(Exercise): From the entries that follow, reproduce exactly and only the lines from the line with "The version failed with a semaphore race." to the line with "SemaphoreRace: Activation (I-32370)", endpoints included.

(Extracted data entries):
▽
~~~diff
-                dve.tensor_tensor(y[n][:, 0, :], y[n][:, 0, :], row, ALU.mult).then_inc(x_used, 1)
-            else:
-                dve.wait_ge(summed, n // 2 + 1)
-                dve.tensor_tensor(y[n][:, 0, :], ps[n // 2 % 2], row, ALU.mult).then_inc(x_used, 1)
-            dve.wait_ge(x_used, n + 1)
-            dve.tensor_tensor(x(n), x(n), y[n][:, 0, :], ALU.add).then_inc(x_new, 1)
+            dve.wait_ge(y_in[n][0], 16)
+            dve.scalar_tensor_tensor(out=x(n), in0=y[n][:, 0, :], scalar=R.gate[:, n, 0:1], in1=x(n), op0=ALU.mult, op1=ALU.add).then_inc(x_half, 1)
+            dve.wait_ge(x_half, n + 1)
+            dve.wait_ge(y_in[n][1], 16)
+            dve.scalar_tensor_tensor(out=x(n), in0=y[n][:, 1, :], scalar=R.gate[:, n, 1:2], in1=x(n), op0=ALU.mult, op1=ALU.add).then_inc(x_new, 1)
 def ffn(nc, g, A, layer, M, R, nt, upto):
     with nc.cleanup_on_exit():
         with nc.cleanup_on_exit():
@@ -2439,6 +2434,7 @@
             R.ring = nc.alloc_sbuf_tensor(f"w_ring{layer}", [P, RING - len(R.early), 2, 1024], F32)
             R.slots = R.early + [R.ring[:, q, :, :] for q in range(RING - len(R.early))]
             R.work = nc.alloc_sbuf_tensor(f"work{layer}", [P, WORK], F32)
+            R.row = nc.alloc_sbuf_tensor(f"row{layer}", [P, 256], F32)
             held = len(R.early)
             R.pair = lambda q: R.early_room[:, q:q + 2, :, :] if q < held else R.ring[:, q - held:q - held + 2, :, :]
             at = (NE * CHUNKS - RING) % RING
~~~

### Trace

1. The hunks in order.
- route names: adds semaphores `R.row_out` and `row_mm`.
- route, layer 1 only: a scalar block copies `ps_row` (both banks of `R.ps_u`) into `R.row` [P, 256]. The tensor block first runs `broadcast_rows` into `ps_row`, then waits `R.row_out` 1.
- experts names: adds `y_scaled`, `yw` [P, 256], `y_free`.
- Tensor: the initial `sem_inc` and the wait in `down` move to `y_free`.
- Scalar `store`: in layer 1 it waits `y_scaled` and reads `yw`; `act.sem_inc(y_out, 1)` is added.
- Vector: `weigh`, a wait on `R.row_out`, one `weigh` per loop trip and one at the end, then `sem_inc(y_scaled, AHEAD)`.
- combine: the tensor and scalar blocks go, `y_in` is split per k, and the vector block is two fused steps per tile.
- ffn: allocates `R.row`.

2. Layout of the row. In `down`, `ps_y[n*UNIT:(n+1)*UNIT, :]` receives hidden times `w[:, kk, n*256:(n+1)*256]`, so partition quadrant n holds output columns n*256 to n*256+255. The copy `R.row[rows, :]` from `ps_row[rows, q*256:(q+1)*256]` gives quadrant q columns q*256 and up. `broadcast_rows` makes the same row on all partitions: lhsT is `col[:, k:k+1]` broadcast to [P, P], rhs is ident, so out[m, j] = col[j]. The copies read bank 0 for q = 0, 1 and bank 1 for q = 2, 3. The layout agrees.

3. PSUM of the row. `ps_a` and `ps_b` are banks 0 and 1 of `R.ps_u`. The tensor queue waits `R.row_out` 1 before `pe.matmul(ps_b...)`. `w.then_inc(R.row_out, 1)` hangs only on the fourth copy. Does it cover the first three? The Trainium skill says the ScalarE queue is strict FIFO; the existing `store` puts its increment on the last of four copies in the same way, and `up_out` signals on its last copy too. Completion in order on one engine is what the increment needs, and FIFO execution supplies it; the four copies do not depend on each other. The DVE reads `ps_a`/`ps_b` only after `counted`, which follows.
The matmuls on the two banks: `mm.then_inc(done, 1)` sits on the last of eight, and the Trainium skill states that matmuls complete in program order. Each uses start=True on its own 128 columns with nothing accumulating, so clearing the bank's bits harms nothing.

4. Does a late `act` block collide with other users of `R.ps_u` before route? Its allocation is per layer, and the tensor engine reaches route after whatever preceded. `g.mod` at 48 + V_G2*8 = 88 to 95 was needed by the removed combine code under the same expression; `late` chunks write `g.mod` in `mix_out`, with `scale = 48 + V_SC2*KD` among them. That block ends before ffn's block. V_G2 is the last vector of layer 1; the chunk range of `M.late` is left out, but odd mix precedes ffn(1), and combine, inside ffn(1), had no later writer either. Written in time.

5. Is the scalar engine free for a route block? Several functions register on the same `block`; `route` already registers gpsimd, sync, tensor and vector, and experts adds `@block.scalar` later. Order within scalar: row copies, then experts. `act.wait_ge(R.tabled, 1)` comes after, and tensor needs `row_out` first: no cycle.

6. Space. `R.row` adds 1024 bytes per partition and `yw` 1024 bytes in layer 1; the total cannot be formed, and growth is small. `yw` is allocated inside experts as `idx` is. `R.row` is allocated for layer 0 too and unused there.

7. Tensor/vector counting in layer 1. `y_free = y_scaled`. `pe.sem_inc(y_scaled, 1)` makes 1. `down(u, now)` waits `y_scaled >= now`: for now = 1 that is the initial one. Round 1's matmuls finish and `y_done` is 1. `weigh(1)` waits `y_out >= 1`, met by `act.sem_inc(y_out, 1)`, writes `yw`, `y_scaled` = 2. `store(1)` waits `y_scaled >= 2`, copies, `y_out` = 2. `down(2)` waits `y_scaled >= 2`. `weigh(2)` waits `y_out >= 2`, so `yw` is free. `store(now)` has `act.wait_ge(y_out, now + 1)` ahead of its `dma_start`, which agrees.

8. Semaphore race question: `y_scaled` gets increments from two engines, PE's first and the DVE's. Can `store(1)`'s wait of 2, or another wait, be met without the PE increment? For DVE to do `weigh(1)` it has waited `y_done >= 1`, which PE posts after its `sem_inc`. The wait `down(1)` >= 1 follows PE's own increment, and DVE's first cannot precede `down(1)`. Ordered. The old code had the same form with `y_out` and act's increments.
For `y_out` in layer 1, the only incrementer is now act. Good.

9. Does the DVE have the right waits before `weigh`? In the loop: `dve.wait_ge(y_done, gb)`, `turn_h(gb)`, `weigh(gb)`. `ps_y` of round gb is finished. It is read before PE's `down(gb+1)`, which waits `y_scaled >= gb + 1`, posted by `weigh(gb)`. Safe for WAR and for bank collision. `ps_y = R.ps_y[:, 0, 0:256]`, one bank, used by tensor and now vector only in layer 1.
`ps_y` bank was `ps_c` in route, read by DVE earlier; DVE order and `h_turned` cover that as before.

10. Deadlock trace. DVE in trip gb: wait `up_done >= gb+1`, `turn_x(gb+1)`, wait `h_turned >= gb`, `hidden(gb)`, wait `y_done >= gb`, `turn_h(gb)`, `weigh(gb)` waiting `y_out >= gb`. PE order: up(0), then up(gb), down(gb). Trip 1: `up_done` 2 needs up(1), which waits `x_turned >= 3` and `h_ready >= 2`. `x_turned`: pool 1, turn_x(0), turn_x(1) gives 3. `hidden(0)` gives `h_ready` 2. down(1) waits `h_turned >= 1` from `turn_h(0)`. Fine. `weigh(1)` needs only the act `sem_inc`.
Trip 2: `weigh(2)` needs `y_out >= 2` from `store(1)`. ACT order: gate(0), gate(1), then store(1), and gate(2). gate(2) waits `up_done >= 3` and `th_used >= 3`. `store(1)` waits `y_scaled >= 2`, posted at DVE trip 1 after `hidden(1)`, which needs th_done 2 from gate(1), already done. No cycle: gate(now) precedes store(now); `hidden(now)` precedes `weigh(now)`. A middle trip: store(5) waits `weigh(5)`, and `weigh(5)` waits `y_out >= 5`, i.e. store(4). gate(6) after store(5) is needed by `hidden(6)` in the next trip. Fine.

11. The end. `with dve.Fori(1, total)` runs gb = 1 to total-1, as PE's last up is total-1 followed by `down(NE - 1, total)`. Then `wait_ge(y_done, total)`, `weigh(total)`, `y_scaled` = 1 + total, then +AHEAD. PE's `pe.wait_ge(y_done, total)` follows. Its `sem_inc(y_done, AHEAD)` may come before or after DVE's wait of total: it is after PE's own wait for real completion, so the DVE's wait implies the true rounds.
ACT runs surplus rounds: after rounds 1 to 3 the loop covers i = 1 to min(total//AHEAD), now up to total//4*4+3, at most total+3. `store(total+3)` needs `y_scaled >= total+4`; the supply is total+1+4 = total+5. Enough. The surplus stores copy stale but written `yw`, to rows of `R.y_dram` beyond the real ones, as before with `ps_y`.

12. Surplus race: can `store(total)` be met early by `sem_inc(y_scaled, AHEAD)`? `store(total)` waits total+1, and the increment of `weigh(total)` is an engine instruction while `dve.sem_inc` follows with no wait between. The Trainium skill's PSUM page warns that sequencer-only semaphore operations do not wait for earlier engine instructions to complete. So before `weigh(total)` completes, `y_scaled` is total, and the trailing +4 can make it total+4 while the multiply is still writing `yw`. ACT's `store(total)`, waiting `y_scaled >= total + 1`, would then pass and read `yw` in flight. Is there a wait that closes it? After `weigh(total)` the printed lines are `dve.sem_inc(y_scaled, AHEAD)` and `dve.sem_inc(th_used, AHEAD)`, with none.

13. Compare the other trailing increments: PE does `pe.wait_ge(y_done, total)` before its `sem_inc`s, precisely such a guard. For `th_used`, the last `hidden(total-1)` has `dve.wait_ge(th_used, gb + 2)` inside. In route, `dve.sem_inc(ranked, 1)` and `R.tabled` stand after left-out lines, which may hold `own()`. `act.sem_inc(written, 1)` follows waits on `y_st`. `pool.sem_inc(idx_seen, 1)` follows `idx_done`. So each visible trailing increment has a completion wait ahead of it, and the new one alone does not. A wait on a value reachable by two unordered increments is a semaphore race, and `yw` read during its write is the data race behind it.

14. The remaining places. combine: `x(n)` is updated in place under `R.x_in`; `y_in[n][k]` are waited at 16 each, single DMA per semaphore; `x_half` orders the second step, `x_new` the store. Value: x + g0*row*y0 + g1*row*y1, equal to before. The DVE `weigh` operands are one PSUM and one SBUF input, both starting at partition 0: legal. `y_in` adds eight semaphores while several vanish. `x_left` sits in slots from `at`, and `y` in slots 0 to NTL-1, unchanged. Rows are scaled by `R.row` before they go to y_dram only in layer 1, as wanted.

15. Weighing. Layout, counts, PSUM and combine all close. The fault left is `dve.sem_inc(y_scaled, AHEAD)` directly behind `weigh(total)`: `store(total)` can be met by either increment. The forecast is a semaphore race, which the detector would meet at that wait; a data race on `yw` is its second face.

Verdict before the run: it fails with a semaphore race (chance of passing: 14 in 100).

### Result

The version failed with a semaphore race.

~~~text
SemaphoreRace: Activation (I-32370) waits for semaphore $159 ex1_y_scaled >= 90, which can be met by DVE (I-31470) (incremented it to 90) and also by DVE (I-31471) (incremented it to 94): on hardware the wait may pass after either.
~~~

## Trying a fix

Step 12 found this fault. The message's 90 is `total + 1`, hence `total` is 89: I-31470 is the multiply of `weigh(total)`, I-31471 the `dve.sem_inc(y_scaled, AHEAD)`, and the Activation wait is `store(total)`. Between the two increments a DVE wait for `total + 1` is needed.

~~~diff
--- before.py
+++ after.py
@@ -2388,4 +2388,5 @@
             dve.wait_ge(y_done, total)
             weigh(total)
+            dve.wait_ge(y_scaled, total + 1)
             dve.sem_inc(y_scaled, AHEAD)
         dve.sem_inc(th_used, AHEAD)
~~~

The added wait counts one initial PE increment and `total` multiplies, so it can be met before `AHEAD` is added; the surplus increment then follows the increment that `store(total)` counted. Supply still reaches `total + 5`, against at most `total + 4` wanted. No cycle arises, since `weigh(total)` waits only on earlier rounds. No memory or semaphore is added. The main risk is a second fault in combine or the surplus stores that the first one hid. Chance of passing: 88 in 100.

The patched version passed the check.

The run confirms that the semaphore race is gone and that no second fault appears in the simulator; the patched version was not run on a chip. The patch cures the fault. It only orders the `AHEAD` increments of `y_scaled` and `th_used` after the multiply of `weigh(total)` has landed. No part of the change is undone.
△
(Final answer):
The version failed with a semaphore race.

~~~text
SemaphoreRace: Activation (I-32370) waits for semaphore $159 ex1_y_scaled >= 90, which can be met by DVE (I-31470) (incremented it to 90) and also by DVE (I-31471) (incremented it to 94): on hardware the wait may pass after either.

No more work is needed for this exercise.